[THE PROBLEM] From the first line to the last, retype the data below exactly.

Source data:
----------------------------------------

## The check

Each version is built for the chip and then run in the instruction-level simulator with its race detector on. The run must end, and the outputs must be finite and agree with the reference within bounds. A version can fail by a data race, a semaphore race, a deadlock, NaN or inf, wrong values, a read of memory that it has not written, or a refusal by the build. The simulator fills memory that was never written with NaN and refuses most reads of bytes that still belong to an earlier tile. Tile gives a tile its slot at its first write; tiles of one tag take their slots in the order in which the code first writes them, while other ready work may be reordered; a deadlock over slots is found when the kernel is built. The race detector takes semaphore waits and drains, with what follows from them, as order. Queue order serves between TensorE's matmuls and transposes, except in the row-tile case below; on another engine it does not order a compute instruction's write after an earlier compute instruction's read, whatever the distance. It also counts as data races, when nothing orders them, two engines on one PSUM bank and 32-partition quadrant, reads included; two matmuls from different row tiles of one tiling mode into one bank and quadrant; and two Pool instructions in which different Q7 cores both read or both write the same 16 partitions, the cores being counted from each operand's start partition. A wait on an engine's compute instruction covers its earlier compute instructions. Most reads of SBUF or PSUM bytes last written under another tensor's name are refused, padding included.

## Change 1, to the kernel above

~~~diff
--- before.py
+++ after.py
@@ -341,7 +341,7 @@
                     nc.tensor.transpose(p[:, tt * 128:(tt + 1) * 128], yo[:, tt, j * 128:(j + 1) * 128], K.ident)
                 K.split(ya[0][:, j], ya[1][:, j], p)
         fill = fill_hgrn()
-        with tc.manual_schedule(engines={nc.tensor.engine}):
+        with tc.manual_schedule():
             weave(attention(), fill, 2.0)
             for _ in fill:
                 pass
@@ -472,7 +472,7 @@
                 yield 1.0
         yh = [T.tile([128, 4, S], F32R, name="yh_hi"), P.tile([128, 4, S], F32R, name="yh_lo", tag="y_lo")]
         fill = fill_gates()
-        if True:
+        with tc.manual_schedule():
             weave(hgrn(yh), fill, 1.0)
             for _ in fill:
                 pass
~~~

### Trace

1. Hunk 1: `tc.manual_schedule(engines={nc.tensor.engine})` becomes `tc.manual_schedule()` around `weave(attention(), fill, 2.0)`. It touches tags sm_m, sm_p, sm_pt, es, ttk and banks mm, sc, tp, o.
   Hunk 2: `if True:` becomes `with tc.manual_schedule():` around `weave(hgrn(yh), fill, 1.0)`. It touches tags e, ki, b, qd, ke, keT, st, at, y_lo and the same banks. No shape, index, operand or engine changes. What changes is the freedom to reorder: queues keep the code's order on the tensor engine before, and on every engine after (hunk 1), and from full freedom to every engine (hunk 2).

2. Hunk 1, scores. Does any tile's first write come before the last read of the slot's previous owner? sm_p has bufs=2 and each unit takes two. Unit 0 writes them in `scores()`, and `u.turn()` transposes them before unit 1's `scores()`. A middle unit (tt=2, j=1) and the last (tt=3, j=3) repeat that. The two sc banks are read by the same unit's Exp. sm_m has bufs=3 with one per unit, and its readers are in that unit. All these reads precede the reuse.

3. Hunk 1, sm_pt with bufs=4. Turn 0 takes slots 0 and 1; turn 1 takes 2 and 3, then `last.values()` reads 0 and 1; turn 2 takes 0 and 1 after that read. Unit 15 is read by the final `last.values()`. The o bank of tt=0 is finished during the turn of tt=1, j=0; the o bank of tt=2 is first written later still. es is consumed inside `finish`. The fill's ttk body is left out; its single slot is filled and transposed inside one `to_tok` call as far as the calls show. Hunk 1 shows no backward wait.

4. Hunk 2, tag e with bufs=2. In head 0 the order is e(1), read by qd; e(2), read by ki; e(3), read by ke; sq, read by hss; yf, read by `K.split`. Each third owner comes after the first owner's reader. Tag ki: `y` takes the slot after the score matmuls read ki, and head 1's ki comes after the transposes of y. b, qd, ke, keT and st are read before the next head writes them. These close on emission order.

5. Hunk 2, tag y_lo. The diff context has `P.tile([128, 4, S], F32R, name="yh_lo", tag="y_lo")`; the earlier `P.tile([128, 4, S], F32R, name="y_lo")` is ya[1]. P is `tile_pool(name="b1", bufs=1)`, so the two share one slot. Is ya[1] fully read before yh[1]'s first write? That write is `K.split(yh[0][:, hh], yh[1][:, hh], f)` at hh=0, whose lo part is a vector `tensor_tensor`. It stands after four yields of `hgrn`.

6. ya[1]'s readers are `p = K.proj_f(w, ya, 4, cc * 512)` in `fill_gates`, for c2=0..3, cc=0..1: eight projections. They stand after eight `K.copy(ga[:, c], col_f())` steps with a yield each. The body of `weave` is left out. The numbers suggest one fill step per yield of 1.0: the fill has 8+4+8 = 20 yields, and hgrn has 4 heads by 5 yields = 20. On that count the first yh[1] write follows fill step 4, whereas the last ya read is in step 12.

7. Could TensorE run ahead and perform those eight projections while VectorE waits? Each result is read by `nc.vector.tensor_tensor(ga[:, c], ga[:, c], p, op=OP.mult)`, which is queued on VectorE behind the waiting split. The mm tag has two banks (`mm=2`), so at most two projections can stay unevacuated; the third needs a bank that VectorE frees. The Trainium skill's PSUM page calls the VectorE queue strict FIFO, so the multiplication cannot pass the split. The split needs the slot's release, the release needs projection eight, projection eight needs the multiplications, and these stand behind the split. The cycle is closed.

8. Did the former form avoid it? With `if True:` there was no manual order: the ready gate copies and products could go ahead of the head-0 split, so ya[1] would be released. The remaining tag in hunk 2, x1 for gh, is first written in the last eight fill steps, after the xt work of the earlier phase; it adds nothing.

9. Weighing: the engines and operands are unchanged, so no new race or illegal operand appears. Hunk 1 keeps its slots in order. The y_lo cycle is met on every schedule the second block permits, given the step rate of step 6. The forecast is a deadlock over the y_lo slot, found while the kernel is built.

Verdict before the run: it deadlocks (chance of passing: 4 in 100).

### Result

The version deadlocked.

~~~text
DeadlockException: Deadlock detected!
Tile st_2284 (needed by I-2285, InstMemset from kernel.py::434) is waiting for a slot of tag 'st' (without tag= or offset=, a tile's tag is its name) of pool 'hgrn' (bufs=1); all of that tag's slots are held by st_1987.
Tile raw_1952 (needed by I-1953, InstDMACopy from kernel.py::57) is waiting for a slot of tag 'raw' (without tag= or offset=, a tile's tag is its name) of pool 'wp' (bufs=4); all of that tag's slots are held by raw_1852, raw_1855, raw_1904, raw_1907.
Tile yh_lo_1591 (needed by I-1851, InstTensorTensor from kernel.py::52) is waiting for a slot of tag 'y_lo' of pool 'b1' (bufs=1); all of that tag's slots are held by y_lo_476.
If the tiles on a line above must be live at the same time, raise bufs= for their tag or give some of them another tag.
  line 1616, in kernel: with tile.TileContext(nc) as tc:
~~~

----------------------------------------

[ANSWER TO THE EXERCISE]
## The check

Each version is built for the chip and then run in the instruction-level simulator with its race detector on. The run must end, and the outputs must be finite and agree with the reference within bounds. A version can fail by a data race, a semaphore race, a deadlock, NaN or inf, wrong values, a read of memory that it has not written, or a refusal by the build. The simulator fills memory that was never written with NaN and refuses most reads of bytes that still belong to an earlier tile. Tile gives a tile its slot at its first write; tiles of one tag take their slots in the order in which the code first writes them, while other ready work may be reordered; a deadlock over slots is found when the kernel is built. The race detector takes semaphore waits and drains, with what follows from them, as order. Queue order serves between TensorE's matmuls and transposes, except in the row-tile case below; on another engine it does not order a compute instruction's write after an earlier compute instruction's read, whatever the distance. It also counts as data races, when nothing orders them, two engines on one PSUM bank and 32-partition quadrant, reads included; two matmuls from different row tiles of one tiling mode into one bank and quadrant; and two Pool instructions in which different Q7 cores both read or both write the same 16 partitions, the cores being counted from each operand's start partition. A wait on an engine's compute instruction covers its earlier compute instructions. Most reads of SBUF or PSUM bytes last written under another tensor's name are refused, padding included.

## Change 1, to the kernel above

~~~diff
--- before.py
+++ after.py
@@ -341,7 +341,7 @@
                     nc.tensor.transpose(p[:, tt * 128:(tt + 1) * 128], yo[:, tt, j * 128:(j + 1) * 128], K.ident)
                 K.split(ya[0][:, j], ya[1][:, j], p)
         fill = fill_hgrn()
-        with tc.manual_schedule(engines={nc.tensor.engine}):
+        with tc.manual_schedule():
             weave(attention(), fill, 2.0)
             for _ in fill:
                 pass
@@ -472,7 +472,7 @@
                 yield 1.0
         yh = [T.tile([128, 4, S], F32R, name="yh_hi"), P.tile([128, 4, S], F32R, name="yh_lo", tag="y_lo")]
         fill = fill_gates()
-        if True:
+        with tc.manual_schedule():
             weave(hgrn(yh), fill, 1.0)
             for _ in fill:
                 pass
~~~

### Trace

1. Hunk 1: `tc.manual_schedule(engines={nc.tensor.engine})` becomes `tc.manual_schedule()` around `weave(attention(), fill, 2.0)`. It touches tags sm_m, sm_p, sm_pt, es, ttk and banks mm, sc, tp, o.
   Hunk 2: `if True:` becomes `with tc.manual_schedule():` around `weave(hgrn(yh), fill, 1.0)`. It touches tags e, ki, b, qd, ke, keT, st, at, y_lo and the same banks. No shape, index, operand or engine changes. What changes is the freedom to reorder: queues keep the code's order on the tensor engine before, and on every engine after (hunk 1), and from full freedom to every engine (hunk 2).

2. Hunk 1, scores. Does any tile's first write come before the last read of the slot's previous owner? sm_p has bufs=2 and each unit takes two. Unit 0 writes them in `scores()`, and `u.turn()` transposes them before unit 1's `scores()`. A middle unit (tt=2, j=1) and the last (tt=3, j=3) repeat that. The two sc banks are read by the same unit's Exp. sm_m has bufs=3 with one per unit, and its readers are in that unit. All these reads precede the reuse.

3. Hunk 1, sm_pt with bufs=4. Turn 0 takes slots 0 and 1; turn 1 takes 2 and 3, then `last.values()` reads 0 and 1; turn 2 takes 0 and 1 after that read. Unit 15 is read by the final `last.values()`. The o bank of tt=0 is finished during the turn of tt=1, j=0; the o bank of tt=2 is first written later still. es is consumed inside `finish`. The fill's ttk body is left out; its single slot is filled and transposed inside one `to_tok` call as far as the calls show. Hunk 1 shows no backward wait.

4. Hunk 2, tag e with bufs=2. In head 0 the order is e(1), read by qd; e(2), read by ki; e(3), read by ke; sq, read by hss; yf, read by `K.split`. Each third owner comes after the first owner's reader. Tag ki: `y` takes the slot after the score matmuls read ki, and head 1's ki comes after the transposes of y. b, qd, ke, keT and st are read before the next head writes them. These close on emission order.

5. Hunk 2, tag y_lo. The diff context has `P.tile([128, 4, S], F32R, name="yh_lo", tag="y_lo")`; the earlier `P.tile([128, 4, S], F32R, name="y_lo")` is ya[1]. P is `tile_pool(name="b1", bufs=1)`, so the two share one slot. Is ya[1] fully read before yh[1]'s first write? That write is `K.split(yh[0][:, hh], yh[1][:, hh], f)` at hh=0, whose lo part is a vector `tensor_tensor`. It stands after four yields of `hgrn`.

6. ya[1]'s readers are `p = K.proj_f(w, ya, 4, cc * 512)` in `fill_gates`, for c2=0..3, cc=0..1: eight projections. They stand after eight `K.copy(ga[:, c], col_f())` steps with a yield each. The body of `weave` is left out. The numbers suggest one fill step per yield of 1.0: the fill has 8+4+8 = 20 yields, and hgrn has 4 heads by 5 yields = 20. On that count the first yh[1] write follows fill step 4, whereas the last ya read is in step 12.

7. Could TensorE run ahead and perform those eight projections while VectorE waits? Each result is read by `nc.vector.tensor_tensor(ga[:, c], ga[:, c], p, op=OP.mult)`, which is queued on VectorE behind the waiting split. The mm tag has two banks (`mm=2`), so at most two projections can stay unevacuated; the third needs a bank that VectorE frees. The Trainium skill's PSUM page calls the VectorE queue strict FIFO, so the multiplication cannot pass the split. The split needs the slot's release, the release needs projection eight, projection eight needs the multiplications, and these stand behind the split. The cycle is closed.

8. Did the former form avoid it? With `if True:` there was no manual order: the ready gate copies and products could go ahead of the head-0 split, so ya[1] would be released. The remaining tag in hunk 2, x1 for gh, is first written in the last eight fill steps, after the xt work of the earlier phase; it adds nothing.

9. Weighing: the engines and operands are unchanged, so no new race or illegal operand appears. Hunk 1 keeps its slots in order. The y_lo cycle is met on every schedule the second block permits, given the step rate of step 6. The forecast is a deadlock over the y_lo slot, found while the kernel is built.

Verdict before the run: it deadlocks (chance of passing: 4 in 100).

### Result

The version deadlocked.

~~~text
DeadlockException: Deadlock detected!
Tile st_2284 (needed by I-2285, InstMemset from kernel.py::434) is waiting for a slot of tag 'st' (without tag= or offset=, a tile's tag is its name) of pool 'hgrn' (bufs=1); all of that tag's slots are held by st_1987.
Tile raw_1952 (needed by I-1953, InstDMACopy from kernel.py::57) is waiting for a slot of tag 'raw' (without tag= or offset=, a tile's tag is its name) of pool 'wp' (bufs=4); all of that tag's slots are held by raw_1852, raw_1855, raw_1904, raw_1907.
Tile yh_lo_1591 (needed by I-1851, InstTensorTensor from kernel.py::52) is waiting for a slot of tag 'y_lo' of pool 'b1' (bufs=1); all of that tag's slots are held by y_lo_476.
If the tiles on a line above must be live at the same time, raise bufs= for their tag or give some of them another tag.
  line 1616, in kernel: with tile.TileContext(nc) as tc:
~~~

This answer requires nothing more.